**TRY IT**
Beginning at the top of the material, repeat each line exactly, and stop once the line with "k in range(4)])" has been written.

#### RECORDS SUPPLIED ####

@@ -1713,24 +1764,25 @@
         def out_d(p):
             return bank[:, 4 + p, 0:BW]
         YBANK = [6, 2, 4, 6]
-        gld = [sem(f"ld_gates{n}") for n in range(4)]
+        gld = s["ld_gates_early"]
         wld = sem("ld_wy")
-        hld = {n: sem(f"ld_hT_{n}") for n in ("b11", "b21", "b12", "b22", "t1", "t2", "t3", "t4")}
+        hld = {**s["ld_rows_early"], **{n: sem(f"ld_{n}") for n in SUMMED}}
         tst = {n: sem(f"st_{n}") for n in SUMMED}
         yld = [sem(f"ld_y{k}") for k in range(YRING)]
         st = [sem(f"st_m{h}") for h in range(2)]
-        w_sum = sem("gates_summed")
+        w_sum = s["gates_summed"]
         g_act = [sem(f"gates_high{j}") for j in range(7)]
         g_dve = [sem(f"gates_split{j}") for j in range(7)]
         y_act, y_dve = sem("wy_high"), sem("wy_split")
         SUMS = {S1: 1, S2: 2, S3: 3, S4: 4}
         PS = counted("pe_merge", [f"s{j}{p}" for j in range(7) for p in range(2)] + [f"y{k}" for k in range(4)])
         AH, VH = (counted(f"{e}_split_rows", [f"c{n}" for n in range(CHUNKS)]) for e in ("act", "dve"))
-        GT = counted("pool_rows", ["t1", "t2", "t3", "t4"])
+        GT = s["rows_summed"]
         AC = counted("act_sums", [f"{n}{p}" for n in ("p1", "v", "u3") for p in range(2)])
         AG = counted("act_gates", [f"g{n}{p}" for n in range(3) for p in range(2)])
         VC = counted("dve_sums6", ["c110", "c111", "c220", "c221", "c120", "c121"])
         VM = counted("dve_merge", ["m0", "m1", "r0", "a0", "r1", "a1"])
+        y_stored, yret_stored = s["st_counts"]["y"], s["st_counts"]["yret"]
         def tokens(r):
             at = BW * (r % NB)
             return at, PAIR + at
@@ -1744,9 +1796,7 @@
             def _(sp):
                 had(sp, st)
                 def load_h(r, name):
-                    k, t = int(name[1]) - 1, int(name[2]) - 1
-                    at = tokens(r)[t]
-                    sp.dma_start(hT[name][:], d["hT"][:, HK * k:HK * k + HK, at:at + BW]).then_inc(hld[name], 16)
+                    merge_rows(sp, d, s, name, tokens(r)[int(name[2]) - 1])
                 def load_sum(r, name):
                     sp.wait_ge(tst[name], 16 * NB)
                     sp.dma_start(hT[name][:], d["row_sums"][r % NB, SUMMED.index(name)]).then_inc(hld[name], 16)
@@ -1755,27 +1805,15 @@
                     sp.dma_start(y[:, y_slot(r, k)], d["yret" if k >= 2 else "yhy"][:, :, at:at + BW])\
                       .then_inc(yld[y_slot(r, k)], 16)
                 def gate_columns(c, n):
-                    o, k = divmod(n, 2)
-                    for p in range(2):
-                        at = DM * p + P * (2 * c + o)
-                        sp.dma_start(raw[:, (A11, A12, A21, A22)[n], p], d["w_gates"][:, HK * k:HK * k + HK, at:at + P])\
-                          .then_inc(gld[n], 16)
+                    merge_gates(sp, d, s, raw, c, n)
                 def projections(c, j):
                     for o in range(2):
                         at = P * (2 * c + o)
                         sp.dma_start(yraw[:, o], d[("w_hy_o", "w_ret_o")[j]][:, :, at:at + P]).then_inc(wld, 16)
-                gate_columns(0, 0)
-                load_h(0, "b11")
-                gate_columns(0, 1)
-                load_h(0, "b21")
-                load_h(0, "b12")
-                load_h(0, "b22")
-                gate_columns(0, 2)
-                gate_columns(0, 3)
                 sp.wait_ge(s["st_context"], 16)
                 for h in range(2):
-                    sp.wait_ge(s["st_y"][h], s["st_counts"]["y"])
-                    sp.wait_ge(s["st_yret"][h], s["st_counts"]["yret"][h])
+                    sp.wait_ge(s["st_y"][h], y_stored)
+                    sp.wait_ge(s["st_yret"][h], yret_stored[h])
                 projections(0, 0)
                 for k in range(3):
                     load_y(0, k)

####

**TASK RESULT**
@@ -1713,24 +1764,25 @@
         def out_d(p):
             return bank[:, 4 + p, 0:BW]
         YBANK = [6, 2, 4, 6]
-        gld = [sem(f"ld_gates{n}") for n in range(4)]
+        gld = s["ld_gates_early"]
         wld = sem("ld_wy")
-        hld = {n: sem(f"ld_hT_{n}") for n in ("b11", "b21", "b12", "b22", "t1", "t2", "t3", "t4")}
+        hld = {**s["ld_rows_early"], **{n: sem(f"ld_{n}") for n in SUMMED}}
         tst = {n: sem(f"st_{n}") for n in SUMMED}
         yld = [sem(f"ld_y{k}") for k in range(YRING)]
         st = [sem(f"st_m{h}") for h in range(2)]
-        w_sum = sem("gates_summed")
+        w_sum = s["gates_summed"]
         g_act = [sem(f"gates_high{j}") for j in range(7)]
         g_dve = [sem(f"gates_split{j}") for j in range(7)]
         y_act, y_dve = sem("wy_high"), sem("wy_split")
         SUMS = {S1: 1, S2: 2, S3: 3, S4: 4}
         PS = counted("pe_merge", [f"s{j}{p}" for j in range(7) for p in range(2)] + [f"y{k}" for k in range(4)])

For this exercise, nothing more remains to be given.